[Stored items]
........
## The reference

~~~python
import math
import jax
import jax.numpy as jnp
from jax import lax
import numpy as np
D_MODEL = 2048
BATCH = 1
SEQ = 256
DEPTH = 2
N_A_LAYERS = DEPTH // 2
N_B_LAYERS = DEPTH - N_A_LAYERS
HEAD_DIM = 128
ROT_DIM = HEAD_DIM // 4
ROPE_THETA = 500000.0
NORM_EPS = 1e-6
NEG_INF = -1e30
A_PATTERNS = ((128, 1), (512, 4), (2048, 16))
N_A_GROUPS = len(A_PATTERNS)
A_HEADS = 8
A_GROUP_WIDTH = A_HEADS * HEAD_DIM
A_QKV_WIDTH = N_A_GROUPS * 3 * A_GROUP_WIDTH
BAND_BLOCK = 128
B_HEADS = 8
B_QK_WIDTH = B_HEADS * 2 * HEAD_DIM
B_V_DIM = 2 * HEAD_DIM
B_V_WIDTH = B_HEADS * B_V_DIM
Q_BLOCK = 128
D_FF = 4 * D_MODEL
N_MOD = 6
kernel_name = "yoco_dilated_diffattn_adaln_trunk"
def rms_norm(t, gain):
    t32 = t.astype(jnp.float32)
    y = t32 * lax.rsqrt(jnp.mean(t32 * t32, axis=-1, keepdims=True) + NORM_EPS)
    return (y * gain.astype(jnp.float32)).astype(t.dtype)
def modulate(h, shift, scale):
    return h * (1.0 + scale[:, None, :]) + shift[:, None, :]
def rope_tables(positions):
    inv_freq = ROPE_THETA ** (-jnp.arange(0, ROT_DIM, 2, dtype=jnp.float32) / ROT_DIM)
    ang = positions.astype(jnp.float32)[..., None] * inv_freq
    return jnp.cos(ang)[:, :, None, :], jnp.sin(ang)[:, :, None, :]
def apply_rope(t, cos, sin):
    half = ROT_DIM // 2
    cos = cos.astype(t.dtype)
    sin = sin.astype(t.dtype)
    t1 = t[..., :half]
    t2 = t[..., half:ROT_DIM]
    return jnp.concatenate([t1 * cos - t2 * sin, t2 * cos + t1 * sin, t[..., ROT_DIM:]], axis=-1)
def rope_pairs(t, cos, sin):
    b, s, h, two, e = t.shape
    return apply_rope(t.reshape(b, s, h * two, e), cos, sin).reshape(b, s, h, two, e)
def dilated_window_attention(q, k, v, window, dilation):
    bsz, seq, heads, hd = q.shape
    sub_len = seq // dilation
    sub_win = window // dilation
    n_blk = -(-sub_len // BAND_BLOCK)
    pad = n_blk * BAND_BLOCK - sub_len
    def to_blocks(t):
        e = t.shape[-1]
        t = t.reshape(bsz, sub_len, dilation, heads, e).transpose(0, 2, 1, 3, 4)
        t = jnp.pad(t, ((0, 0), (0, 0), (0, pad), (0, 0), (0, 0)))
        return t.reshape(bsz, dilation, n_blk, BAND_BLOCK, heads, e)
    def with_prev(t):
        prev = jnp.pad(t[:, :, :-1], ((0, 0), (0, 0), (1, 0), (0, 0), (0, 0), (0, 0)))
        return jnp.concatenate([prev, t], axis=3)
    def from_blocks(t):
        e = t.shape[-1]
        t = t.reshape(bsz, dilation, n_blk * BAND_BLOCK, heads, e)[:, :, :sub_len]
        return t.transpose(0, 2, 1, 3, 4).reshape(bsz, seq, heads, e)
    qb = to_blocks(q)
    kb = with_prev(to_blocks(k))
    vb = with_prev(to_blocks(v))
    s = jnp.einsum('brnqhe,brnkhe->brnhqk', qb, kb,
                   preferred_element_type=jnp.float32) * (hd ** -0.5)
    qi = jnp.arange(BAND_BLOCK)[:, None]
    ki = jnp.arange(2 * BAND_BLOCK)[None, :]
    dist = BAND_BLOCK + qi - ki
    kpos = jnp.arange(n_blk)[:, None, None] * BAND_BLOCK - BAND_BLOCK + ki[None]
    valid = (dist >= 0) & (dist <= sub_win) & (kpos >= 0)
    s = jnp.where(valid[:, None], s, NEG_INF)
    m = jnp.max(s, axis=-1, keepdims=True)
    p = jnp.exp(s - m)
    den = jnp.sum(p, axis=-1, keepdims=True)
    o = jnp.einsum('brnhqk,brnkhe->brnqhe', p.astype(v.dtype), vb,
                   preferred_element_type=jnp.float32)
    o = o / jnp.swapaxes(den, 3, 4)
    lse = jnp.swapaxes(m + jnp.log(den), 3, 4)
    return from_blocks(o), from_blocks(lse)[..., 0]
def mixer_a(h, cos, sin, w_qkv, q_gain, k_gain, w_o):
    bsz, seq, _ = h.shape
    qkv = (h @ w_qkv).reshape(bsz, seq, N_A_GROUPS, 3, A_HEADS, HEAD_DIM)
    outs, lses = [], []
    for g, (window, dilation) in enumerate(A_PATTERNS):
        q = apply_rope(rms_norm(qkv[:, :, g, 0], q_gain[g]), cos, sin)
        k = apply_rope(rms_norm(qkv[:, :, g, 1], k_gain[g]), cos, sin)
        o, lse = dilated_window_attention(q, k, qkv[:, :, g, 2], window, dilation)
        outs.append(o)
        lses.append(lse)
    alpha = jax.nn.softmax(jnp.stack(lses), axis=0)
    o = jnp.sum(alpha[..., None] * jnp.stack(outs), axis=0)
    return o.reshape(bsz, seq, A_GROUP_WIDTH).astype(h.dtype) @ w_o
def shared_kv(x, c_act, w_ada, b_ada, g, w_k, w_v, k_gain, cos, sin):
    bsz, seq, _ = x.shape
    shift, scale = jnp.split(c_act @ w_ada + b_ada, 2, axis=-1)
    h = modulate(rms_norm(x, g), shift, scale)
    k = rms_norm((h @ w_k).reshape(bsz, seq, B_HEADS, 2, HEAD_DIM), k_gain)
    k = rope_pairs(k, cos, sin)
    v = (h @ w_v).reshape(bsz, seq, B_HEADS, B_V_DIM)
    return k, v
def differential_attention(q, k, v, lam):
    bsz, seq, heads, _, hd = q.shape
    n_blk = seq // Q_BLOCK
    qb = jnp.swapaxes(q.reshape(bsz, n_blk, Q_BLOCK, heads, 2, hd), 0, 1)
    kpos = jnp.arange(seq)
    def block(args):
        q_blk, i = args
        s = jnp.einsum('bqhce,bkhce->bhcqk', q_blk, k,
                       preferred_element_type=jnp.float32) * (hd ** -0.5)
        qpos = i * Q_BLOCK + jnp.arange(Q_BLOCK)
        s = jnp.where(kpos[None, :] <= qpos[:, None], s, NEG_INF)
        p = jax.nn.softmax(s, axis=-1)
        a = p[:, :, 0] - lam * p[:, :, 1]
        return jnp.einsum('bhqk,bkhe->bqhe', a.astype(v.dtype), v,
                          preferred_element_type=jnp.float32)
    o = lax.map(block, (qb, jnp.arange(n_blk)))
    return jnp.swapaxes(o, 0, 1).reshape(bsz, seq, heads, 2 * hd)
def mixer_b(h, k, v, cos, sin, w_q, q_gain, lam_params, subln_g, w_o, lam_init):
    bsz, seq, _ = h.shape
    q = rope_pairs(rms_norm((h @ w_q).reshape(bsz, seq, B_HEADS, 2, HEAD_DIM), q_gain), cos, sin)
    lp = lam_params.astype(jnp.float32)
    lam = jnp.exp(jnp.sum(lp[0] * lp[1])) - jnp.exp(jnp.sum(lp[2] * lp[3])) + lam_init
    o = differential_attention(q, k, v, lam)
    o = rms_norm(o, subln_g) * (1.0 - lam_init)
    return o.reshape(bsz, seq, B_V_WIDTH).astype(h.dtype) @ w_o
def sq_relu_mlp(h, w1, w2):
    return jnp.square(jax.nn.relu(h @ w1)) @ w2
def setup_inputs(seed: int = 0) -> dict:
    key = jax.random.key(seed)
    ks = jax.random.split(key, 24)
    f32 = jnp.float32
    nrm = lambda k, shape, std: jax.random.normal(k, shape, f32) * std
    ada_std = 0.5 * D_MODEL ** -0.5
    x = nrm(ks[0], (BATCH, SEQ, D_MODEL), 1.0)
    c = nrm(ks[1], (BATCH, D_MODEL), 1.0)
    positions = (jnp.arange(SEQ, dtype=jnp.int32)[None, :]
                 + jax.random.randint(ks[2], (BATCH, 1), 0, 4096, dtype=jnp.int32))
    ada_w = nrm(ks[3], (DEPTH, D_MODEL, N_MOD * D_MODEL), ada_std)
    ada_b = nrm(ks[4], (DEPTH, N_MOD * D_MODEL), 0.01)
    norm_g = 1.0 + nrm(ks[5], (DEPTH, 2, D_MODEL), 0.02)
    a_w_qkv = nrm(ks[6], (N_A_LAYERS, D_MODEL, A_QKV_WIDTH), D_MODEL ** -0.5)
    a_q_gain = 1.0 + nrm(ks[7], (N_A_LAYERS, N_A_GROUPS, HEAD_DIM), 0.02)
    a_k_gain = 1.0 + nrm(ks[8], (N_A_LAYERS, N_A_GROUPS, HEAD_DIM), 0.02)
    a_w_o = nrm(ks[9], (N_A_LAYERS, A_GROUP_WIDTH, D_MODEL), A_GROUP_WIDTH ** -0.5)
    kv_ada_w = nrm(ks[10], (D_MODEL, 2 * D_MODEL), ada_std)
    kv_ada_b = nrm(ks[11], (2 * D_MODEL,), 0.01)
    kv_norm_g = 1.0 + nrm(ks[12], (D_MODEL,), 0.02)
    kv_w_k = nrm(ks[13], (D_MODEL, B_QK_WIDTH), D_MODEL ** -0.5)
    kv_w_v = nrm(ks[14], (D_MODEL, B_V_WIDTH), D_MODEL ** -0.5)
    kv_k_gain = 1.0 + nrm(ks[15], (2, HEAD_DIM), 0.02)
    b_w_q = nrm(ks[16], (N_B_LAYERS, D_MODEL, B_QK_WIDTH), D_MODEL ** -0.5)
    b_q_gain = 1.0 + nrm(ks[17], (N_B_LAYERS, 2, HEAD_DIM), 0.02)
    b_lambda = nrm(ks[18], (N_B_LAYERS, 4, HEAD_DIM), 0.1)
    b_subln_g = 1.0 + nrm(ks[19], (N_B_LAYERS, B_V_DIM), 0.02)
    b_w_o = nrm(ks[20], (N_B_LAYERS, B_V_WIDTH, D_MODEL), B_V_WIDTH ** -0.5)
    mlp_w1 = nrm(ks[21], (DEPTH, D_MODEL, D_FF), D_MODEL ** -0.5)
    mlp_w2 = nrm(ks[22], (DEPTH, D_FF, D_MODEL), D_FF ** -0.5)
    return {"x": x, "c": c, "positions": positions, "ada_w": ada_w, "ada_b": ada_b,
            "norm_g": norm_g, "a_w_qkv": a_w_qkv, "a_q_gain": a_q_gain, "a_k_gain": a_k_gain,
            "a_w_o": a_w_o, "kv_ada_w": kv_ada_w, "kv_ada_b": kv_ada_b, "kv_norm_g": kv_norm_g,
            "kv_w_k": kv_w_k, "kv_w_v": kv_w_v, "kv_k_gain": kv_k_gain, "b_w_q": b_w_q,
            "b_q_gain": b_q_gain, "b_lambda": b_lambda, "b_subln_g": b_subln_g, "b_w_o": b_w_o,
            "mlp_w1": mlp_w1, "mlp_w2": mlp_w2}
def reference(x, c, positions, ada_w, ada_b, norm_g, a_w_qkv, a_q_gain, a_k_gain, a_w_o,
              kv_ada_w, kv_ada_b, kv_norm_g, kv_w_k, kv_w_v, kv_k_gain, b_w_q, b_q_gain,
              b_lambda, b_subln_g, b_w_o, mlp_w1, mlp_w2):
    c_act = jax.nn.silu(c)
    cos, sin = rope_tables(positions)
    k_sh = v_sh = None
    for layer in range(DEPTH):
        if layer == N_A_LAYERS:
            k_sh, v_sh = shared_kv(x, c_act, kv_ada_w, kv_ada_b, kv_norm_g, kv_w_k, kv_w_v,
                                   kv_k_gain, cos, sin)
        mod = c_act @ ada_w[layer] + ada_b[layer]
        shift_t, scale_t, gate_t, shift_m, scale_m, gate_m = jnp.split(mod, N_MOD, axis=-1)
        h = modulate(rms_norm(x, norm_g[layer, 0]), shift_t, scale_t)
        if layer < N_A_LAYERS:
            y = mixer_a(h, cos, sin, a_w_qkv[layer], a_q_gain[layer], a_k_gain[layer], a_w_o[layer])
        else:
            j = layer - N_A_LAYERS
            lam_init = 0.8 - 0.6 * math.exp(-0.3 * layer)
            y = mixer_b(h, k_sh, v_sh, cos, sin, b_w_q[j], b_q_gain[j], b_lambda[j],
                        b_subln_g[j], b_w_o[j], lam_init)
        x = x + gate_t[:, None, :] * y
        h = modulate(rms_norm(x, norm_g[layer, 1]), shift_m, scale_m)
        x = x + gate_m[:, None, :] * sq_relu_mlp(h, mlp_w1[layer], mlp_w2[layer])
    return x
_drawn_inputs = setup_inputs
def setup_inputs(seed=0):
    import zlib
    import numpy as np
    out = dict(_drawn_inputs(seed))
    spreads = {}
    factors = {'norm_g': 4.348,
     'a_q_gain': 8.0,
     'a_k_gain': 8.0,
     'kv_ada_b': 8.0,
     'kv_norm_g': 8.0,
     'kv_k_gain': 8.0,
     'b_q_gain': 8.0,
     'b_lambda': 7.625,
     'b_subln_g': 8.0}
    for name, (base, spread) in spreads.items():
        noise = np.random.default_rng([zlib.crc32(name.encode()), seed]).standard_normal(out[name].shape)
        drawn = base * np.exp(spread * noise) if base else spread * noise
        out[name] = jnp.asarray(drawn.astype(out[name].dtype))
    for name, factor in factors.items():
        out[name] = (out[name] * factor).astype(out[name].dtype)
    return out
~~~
........
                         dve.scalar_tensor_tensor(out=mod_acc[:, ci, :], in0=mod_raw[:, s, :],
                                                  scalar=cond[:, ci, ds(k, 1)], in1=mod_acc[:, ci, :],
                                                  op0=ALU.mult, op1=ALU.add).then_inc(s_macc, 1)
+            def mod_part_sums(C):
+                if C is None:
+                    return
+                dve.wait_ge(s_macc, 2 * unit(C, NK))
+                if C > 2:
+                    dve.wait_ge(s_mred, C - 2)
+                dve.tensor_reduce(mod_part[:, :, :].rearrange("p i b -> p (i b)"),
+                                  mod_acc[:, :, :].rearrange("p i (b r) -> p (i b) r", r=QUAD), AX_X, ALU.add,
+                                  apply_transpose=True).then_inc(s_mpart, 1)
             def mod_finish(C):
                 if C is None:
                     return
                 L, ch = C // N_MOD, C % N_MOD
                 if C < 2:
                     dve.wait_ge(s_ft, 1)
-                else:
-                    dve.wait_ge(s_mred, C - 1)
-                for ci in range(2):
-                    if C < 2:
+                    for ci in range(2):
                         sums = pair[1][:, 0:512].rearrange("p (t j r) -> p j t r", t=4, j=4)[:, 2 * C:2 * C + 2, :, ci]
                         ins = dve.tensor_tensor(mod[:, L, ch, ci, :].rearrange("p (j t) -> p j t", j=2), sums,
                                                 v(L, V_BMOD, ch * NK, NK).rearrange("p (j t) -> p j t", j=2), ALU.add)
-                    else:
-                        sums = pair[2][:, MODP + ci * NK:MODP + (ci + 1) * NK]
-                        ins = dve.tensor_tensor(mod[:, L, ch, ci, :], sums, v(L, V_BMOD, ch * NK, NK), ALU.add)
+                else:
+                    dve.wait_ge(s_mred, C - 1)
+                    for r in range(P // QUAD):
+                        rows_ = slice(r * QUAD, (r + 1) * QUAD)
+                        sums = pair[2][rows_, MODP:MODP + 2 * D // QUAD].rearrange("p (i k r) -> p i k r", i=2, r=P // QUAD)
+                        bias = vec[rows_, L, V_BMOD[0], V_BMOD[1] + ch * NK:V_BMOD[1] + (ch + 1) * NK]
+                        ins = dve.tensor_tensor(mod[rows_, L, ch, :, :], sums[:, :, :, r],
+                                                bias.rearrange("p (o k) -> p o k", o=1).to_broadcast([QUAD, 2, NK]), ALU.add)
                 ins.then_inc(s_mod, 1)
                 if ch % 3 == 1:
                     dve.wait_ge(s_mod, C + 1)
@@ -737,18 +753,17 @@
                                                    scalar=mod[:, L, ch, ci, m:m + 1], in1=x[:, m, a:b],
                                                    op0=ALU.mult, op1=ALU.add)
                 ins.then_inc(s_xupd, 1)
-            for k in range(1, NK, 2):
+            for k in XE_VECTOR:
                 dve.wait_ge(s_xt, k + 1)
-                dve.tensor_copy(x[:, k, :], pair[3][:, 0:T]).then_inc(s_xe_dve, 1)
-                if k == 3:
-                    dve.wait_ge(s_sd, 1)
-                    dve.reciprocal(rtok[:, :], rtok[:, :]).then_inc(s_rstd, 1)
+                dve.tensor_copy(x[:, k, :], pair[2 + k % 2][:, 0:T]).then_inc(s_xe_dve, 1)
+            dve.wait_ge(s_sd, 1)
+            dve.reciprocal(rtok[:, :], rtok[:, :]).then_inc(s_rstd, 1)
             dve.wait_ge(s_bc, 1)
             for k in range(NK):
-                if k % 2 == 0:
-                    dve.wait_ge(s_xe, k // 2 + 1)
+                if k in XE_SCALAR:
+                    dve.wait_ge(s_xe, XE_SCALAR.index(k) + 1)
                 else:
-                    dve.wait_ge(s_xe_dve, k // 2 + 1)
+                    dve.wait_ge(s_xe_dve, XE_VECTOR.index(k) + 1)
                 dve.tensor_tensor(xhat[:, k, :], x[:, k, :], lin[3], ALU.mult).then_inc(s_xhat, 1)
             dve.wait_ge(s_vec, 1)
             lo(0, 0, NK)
........
• _EXERCISE DETAILS_
Every line from the data above that contains "zlib" must appear in the answer.

• _ANSWER SPACE_
    import zlib
        noise = np.random.default_rng([zlib.crc32(name.encode()), seed]).standard_normal(out[name].shape)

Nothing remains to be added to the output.